Go through the data underneath and report how many lines hold the string "EPAIRS", giving only the number.

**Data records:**
----
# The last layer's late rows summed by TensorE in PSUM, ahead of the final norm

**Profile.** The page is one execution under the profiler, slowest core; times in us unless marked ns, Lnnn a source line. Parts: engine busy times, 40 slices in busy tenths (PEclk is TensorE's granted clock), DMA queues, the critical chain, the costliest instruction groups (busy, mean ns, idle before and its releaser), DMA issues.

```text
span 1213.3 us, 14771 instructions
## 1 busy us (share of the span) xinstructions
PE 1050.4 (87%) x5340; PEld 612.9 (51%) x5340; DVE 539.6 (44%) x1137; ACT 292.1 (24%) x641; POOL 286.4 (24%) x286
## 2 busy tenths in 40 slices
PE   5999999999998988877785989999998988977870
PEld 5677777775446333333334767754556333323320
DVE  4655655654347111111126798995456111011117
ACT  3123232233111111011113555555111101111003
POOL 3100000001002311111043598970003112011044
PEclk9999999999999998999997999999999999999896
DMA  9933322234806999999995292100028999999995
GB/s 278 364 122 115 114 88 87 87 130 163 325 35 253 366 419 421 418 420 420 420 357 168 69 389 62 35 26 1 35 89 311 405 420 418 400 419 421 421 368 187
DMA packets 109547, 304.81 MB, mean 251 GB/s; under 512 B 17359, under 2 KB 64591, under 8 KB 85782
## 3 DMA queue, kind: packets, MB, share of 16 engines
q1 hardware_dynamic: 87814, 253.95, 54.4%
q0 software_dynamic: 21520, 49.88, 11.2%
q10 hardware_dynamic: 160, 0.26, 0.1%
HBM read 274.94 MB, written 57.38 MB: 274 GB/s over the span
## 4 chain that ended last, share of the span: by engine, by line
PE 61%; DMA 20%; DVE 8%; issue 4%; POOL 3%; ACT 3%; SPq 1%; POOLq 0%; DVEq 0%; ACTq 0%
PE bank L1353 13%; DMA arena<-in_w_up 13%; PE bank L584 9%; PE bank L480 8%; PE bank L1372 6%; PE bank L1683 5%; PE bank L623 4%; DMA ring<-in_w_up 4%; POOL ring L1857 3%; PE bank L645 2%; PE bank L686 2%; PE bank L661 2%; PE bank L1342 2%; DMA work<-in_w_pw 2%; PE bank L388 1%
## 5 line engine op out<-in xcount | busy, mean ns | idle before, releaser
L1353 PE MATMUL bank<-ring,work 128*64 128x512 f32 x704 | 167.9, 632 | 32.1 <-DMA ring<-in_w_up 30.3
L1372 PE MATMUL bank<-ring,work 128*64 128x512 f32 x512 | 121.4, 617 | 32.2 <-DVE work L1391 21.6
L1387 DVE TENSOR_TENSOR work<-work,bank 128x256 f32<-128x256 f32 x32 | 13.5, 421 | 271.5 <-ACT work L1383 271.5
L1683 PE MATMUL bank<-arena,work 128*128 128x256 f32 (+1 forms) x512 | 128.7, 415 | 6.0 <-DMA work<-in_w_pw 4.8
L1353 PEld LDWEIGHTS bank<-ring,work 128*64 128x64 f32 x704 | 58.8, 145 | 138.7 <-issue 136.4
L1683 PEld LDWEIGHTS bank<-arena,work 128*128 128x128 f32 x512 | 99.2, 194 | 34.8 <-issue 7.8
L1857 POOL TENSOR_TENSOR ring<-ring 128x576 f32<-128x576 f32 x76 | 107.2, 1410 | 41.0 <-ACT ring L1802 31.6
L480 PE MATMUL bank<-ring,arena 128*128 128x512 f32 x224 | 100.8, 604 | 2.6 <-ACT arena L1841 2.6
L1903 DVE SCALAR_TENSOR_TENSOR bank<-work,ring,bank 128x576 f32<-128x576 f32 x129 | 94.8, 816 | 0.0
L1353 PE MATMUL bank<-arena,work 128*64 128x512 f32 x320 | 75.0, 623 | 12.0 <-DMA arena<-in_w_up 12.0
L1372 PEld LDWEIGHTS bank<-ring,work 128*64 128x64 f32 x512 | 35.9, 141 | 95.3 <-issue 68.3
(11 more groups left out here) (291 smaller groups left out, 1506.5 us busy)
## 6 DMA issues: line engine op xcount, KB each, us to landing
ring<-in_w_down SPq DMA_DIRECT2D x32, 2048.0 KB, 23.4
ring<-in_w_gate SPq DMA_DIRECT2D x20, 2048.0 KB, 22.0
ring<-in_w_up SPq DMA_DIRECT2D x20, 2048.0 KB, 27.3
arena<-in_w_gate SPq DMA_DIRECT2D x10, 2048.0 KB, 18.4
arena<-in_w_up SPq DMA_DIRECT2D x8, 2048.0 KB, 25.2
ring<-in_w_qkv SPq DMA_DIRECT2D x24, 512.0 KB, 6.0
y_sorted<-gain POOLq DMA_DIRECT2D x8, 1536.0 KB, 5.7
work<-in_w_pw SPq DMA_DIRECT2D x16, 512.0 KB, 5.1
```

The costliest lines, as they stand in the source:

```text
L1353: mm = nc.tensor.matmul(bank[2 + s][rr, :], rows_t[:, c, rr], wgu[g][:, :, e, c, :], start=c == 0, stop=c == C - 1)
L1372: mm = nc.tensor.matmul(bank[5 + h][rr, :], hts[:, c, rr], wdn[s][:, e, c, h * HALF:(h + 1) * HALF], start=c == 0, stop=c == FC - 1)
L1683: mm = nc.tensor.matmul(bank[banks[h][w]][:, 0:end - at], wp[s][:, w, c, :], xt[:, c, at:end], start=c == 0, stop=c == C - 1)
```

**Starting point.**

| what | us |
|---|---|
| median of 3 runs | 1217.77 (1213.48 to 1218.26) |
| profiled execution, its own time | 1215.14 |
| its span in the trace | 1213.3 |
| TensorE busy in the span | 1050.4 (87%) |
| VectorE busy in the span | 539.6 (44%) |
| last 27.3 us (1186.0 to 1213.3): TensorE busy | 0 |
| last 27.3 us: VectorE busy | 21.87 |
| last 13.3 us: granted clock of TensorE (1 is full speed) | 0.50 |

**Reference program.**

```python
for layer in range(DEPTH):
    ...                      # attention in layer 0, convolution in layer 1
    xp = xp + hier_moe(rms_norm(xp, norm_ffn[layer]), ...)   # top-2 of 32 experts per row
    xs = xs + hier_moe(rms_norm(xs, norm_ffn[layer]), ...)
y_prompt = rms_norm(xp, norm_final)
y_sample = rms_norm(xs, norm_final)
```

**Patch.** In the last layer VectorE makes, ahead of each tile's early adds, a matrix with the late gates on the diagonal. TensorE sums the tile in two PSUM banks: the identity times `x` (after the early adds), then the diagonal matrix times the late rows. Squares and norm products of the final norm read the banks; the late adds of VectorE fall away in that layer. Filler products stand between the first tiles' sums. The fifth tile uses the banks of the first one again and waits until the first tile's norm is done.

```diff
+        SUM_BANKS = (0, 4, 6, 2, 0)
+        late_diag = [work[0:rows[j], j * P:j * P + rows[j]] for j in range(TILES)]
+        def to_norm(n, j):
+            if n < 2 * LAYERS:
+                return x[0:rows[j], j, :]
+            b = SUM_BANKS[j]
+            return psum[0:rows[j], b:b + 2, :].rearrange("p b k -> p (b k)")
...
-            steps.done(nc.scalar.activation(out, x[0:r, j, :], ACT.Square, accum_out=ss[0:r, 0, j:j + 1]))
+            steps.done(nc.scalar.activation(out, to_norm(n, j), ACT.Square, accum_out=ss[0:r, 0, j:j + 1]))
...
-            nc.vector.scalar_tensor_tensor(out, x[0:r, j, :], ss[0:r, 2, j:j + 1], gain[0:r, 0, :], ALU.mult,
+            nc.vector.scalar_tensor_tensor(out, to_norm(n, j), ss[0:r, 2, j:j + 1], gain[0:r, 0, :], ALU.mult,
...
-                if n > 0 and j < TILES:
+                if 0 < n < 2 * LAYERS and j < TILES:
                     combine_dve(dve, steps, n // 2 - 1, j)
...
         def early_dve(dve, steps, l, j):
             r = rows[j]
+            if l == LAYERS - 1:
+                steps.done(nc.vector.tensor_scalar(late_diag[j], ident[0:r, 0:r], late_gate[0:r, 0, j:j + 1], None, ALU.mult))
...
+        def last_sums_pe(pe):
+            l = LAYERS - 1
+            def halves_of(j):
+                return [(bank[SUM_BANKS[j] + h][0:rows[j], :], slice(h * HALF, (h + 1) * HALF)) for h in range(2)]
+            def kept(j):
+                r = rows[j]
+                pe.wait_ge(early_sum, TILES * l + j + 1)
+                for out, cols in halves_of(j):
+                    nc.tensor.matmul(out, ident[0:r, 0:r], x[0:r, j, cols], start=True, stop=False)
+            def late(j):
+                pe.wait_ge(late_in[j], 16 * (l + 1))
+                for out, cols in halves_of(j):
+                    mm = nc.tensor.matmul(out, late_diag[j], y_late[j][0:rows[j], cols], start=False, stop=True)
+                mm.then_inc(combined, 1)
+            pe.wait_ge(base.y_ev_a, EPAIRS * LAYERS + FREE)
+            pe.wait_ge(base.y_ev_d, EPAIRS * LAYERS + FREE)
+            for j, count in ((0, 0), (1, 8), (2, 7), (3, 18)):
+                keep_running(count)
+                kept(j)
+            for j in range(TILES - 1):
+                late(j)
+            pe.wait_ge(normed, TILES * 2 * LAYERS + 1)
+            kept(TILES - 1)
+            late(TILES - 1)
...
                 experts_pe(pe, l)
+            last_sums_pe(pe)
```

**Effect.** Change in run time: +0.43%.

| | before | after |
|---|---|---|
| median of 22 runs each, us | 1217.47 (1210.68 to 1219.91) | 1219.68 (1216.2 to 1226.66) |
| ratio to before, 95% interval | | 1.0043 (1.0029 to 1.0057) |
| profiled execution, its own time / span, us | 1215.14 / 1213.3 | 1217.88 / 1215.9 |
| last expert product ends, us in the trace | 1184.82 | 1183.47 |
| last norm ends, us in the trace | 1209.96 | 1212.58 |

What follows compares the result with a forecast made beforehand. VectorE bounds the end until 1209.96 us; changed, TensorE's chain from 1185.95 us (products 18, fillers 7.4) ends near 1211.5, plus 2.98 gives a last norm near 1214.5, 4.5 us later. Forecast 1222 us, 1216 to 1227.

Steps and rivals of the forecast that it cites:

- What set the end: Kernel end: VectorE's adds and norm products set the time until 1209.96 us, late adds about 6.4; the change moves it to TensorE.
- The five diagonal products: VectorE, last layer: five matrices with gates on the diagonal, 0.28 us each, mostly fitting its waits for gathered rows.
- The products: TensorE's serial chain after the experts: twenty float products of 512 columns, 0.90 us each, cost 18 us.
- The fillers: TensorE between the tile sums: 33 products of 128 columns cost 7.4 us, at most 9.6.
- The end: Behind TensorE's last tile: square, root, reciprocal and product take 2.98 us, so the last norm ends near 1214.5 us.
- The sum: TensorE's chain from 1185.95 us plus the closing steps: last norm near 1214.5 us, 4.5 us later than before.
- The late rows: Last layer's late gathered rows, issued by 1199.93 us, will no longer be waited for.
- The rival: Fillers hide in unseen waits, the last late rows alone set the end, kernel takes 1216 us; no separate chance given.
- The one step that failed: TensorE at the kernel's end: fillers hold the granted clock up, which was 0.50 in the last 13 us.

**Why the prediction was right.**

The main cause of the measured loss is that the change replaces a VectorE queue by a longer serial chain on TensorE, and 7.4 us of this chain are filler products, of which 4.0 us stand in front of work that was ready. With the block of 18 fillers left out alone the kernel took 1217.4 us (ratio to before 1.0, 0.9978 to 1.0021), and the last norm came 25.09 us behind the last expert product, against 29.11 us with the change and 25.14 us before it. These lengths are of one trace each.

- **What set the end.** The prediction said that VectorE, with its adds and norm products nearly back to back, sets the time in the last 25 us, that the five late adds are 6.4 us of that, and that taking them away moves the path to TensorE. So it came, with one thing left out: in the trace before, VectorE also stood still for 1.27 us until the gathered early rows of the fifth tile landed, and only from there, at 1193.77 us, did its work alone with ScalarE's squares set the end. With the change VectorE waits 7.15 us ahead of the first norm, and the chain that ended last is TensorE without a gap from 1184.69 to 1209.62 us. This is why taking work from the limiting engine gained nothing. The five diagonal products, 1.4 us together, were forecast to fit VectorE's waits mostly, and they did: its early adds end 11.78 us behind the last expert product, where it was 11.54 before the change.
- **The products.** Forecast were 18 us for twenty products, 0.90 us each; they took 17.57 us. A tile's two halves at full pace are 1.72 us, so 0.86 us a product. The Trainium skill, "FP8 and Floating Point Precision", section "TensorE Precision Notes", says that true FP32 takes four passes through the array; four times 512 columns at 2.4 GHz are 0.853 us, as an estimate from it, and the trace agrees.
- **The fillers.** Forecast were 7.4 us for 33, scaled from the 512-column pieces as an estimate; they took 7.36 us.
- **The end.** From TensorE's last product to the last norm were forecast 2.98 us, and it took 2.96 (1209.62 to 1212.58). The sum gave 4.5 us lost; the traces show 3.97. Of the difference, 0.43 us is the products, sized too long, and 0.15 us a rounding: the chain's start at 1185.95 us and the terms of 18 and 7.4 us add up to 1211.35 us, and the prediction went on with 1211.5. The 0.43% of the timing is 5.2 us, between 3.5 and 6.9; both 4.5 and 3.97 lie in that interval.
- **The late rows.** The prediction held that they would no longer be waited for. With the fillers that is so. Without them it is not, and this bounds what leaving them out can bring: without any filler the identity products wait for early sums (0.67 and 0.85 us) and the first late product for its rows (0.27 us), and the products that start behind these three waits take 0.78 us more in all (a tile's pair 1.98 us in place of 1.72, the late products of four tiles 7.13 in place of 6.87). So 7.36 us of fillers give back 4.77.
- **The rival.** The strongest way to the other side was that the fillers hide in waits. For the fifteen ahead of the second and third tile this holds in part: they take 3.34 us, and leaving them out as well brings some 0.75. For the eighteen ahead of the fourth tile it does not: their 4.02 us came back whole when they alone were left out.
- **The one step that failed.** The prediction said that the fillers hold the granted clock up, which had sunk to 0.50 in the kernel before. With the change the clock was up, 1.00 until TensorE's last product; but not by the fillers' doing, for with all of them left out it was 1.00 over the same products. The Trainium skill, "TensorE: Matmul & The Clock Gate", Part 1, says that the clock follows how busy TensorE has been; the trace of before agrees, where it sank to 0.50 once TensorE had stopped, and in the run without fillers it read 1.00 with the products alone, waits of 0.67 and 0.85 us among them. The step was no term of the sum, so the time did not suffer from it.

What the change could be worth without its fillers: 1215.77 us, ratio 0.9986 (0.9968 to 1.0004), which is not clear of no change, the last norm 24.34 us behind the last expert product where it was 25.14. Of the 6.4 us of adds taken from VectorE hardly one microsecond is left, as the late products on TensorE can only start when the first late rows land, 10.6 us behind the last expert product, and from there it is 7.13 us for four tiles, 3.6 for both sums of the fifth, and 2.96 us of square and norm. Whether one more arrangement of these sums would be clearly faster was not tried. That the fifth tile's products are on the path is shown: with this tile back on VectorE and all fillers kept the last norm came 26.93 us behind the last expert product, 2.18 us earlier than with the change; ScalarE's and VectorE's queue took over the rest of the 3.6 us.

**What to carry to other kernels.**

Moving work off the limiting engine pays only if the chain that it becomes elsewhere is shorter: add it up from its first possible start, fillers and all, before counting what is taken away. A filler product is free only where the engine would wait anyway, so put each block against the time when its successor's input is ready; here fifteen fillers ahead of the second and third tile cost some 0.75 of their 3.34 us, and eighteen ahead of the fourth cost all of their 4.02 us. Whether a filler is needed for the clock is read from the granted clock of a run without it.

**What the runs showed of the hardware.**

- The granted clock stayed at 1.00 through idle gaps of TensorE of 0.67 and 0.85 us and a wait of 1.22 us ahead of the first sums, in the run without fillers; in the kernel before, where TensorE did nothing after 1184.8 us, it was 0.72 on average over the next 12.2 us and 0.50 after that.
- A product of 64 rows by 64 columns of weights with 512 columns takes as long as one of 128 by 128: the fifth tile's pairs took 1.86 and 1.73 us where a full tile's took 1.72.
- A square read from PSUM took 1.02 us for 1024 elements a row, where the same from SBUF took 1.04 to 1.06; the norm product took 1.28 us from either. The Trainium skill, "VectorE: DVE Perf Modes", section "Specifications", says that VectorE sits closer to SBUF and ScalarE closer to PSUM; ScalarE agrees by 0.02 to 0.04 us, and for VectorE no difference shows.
----
**Your solution:** 2